→ Stored data entries:
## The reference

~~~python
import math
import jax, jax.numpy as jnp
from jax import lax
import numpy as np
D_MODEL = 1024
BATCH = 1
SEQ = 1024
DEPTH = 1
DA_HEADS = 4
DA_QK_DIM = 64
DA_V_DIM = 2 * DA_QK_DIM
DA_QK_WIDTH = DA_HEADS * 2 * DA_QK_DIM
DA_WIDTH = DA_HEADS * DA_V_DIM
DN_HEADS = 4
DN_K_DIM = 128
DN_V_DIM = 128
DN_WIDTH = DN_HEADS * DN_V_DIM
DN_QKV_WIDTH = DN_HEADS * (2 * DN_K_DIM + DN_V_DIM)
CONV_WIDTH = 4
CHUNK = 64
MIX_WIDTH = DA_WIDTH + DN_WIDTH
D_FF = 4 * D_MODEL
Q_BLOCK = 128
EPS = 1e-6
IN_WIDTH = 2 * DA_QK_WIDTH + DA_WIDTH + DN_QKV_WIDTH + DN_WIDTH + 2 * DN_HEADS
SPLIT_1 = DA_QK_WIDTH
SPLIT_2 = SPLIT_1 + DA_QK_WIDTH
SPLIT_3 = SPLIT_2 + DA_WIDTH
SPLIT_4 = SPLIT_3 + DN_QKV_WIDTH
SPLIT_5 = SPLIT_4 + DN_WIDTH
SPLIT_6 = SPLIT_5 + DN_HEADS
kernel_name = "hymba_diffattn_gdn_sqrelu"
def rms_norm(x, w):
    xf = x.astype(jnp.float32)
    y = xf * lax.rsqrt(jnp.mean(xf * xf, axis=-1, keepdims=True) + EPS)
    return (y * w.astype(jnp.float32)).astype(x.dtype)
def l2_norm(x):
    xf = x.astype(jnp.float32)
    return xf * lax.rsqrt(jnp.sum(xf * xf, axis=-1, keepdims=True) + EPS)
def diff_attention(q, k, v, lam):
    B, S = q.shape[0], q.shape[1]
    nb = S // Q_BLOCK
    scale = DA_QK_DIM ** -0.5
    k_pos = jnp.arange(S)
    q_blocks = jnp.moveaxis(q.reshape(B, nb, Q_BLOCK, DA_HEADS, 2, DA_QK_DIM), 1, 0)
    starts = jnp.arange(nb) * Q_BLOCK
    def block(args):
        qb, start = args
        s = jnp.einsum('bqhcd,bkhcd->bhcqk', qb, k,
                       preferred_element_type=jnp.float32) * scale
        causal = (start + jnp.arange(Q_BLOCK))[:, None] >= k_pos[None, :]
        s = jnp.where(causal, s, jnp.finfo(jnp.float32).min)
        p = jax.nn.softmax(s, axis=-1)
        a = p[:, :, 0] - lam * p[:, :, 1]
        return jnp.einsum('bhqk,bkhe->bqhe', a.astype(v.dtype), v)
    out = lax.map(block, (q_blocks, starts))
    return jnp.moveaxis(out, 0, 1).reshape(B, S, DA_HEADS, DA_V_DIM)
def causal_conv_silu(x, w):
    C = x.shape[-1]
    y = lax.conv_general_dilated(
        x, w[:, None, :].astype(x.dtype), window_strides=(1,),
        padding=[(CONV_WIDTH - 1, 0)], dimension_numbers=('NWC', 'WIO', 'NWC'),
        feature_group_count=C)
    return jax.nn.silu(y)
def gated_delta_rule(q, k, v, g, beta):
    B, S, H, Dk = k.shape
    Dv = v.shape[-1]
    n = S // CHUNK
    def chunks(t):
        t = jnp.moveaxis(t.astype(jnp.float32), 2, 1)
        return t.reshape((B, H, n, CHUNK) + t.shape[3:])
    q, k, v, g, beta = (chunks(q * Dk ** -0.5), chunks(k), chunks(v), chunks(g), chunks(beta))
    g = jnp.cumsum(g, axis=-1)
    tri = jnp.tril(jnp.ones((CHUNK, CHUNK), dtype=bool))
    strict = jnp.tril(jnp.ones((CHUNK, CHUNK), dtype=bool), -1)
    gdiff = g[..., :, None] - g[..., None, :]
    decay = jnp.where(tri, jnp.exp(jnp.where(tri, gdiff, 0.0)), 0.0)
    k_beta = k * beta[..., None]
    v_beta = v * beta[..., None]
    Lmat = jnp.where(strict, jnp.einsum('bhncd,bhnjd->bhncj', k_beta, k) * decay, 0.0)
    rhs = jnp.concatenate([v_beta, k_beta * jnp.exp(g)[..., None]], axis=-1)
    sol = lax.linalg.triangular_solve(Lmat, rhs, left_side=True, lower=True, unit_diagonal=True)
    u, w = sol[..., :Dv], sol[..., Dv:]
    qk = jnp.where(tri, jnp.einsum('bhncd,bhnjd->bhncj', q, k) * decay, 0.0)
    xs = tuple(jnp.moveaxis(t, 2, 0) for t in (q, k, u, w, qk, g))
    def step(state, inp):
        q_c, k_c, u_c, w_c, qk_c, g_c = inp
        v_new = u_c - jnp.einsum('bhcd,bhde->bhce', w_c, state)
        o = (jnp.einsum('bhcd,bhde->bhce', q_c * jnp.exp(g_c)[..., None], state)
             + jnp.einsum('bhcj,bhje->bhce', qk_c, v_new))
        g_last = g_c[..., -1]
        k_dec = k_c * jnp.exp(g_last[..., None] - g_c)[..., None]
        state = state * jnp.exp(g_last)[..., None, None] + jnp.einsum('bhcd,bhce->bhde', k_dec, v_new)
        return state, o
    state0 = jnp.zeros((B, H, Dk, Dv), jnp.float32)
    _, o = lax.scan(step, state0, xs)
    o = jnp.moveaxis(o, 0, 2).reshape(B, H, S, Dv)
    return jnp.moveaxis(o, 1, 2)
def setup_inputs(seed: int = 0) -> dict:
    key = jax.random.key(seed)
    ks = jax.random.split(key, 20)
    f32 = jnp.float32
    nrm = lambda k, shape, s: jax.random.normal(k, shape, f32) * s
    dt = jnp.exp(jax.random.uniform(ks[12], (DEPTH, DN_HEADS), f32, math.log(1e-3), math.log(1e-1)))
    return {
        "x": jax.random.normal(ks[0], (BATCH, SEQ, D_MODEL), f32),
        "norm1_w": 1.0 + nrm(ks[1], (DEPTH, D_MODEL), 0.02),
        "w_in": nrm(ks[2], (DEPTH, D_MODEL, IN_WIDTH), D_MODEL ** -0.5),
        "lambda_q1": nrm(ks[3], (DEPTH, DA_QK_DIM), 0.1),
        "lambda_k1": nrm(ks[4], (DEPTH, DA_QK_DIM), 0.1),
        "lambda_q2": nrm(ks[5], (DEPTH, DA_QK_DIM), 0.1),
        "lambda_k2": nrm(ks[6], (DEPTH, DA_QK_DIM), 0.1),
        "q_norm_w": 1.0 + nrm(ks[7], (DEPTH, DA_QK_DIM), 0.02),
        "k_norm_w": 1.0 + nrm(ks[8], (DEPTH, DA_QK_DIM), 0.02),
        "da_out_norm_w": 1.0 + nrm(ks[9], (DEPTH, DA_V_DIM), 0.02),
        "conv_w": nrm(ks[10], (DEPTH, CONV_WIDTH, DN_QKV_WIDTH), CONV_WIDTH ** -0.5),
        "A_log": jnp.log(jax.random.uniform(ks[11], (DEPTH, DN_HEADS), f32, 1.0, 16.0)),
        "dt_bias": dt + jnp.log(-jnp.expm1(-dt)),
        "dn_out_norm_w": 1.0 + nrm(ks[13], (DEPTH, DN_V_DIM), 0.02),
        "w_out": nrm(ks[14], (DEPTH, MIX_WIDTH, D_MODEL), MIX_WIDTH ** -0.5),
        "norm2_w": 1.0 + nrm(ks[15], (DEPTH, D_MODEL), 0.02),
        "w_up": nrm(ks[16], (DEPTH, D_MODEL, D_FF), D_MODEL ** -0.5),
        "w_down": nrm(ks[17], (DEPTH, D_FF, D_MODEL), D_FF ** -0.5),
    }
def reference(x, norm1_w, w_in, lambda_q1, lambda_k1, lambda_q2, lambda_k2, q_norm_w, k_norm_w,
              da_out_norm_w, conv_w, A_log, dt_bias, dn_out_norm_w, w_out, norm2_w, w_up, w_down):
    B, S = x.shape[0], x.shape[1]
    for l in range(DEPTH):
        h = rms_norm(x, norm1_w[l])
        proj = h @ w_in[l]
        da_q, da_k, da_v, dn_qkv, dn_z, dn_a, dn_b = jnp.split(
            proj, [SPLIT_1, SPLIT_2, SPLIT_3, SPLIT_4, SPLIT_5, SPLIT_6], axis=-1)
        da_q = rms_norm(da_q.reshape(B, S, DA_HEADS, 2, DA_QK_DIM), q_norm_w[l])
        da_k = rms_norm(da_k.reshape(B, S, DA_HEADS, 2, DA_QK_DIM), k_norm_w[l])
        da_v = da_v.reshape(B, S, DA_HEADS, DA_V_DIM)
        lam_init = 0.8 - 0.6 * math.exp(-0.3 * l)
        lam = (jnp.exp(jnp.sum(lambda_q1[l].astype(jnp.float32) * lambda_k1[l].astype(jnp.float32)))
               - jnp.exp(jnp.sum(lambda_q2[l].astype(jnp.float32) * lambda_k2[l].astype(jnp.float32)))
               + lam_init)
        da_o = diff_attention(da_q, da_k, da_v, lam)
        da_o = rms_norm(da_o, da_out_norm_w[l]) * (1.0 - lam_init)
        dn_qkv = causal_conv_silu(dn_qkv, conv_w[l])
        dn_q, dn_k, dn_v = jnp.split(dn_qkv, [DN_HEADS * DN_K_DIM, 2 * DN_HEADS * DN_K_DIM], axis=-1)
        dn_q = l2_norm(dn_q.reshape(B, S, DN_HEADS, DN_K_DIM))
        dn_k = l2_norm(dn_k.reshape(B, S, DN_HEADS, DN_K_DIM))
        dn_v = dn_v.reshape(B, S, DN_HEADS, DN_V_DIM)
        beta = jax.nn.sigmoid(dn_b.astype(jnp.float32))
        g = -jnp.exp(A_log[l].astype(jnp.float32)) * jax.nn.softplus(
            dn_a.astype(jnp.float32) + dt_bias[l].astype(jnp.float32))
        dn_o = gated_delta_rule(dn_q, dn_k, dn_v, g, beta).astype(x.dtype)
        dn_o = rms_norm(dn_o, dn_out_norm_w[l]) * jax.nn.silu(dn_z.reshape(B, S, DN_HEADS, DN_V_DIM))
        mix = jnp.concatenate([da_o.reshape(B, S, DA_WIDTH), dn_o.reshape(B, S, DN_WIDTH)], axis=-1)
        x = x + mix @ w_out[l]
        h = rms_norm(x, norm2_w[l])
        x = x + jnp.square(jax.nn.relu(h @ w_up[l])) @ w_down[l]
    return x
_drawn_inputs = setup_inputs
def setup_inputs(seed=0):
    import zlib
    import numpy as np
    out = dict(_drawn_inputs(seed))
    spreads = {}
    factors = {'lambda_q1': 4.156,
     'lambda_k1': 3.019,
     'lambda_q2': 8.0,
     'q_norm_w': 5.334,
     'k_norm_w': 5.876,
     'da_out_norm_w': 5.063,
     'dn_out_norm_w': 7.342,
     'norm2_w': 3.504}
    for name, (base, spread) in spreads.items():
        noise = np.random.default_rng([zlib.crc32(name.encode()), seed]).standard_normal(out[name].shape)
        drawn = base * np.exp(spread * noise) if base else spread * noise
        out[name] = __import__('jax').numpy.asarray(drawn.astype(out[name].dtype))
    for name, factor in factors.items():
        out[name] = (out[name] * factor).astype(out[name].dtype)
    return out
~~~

* * *

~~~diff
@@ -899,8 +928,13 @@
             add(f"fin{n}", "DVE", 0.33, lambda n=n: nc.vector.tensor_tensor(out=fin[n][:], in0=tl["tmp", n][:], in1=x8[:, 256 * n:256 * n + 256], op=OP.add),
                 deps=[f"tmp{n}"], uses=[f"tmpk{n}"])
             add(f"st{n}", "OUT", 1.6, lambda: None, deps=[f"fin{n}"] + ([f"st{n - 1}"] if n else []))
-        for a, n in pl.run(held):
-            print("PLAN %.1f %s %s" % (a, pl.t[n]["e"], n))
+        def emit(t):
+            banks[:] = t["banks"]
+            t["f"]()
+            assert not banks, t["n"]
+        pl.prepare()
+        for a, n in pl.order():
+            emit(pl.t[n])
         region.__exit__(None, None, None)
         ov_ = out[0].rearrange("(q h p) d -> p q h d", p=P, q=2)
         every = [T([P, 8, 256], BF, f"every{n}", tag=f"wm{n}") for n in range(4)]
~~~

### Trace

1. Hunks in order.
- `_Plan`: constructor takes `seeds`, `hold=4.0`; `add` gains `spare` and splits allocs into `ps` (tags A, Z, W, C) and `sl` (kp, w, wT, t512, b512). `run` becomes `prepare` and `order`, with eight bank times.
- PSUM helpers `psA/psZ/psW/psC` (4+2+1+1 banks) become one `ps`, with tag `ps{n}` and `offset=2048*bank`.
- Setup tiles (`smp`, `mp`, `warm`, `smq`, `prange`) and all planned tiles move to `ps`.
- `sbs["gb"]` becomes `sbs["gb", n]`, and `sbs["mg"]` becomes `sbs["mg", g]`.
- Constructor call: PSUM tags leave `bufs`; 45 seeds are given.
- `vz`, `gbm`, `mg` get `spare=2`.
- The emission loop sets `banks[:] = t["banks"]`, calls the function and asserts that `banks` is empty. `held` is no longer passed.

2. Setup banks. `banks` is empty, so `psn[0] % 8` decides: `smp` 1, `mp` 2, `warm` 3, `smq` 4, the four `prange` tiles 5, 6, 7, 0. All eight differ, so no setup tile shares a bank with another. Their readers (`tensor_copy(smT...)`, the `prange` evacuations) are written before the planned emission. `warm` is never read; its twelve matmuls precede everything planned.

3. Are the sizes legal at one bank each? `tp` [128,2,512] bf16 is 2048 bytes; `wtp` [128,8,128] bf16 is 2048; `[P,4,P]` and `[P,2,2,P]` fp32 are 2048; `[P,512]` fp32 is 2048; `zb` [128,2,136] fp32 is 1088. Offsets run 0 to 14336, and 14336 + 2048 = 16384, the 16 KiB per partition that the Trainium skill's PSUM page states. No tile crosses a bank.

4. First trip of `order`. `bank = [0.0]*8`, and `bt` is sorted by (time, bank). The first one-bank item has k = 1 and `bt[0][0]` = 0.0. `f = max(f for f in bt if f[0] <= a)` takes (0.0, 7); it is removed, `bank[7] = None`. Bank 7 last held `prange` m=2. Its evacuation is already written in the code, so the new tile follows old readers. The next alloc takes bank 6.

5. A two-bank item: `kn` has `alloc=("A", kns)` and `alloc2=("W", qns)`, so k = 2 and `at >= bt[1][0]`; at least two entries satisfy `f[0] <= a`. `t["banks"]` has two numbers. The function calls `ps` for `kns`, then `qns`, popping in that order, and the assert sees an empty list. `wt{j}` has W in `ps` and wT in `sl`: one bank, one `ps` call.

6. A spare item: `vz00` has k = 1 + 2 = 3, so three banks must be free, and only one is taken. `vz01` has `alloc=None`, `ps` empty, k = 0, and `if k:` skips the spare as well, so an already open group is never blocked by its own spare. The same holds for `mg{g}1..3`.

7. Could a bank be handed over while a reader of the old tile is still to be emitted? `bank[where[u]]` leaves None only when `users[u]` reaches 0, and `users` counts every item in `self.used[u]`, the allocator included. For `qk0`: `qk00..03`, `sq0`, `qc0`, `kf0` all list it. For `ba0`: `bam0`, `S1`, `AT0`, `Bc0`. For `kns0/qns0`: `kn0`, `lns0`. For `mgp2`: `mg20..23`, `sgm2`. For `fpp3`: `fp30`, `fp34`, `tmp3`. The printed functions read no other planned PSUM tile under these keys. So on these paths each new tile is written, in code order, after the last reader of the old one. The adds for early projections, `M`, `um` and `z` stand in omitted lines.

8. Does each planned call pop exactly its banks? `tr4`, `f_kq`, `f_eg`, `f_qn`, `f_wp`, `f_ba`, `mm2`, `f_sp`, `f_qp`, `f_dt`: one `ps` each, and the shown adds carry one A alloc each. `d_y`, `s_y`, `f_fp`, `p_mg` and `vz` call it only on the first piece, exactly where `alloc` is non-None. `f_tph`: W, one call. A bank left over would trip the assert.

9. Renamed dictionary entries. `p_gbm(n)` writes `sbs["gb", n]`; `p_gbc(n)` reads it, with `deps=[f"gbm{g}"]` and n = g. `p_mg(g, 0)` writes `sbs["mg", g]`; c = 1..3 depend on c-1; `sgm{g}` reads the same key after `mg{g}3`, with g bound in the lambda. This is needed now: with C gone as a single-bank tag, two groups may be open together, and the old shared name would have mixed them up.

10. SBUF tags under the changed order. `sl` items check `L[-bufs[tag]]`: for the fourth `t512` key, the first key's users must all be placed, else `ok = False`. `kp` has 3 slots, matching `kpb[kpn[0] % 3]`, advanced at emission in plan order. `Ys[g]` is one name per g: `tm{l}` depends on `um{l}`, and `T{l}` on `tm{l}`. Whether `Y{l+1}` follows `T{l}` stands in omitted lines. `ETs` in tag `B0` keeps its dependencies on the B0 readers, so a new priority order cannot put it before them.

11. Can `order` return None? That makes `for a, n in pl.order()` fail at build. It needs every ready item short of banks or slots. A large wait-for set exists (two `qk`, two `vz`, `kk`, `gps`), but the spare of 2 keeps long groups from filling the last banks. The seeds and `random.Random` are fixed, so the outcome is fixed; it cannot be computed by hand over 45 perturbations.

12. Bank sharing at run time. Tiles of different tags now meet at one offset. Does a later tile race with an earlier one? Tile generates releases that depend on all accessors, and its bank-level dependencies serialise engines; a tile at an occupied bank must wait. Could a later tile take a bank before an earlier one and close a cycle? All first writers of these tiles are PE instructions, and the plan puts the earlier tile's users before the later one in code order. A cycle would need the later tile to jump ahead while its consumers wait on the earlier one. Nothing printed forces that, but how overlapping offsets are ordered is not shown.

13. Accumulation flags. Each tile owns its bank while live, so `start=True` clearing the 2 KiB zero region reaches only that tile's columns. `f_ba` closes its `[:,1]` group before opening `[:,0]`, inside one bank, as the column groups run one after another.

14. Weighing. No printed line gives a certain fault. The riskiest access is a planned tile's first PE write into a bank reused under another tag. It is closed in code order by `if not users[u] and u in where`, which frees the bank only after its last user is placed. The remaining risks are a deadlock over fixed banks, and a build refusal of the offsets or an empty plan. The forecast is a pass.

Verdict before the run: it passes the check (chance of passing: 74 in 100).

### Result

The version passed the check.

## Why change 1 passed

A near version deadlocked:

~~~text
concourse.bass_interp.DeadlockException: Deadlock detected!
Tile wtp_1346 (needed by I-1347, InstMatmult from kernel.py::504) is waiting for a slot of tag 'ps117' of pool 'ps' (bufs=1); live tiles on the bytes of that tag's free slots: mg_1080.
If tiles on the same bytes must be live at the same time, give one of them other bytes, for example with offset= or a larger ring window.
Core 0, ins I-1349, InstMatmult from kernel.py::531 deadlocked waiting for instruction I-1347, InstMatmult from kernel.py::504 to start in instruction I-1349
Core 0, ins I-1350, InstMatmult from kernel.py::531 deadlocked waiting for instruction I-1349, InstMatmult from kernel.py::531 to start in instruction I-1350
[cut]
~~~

→ ABOUT THIS EXERCISE:
Wherever a line of the data above contains "calls", copy that line.

→ COMPLETED EXERCISE:
- The emission loop sets `banks[:] = t["banks"]`, calls the function and asserts that `banks` is empty. `held` is no longer passed.
5. A two-bank item: `kn` has `alloc=("A", kns)` and `alloc2=("W", qns)`, so k = 2 and `at >= bt[1][0]`; at least two entries satisfy `f[0] <= a`. `t["banks"]` has two numbers. The function calls `ps` for `kns`, then `qns`, popping in that order, and the assert sees an empty list. `wt{j}` has W in `ps` and wT in `sl`: one bank, one `ps` call.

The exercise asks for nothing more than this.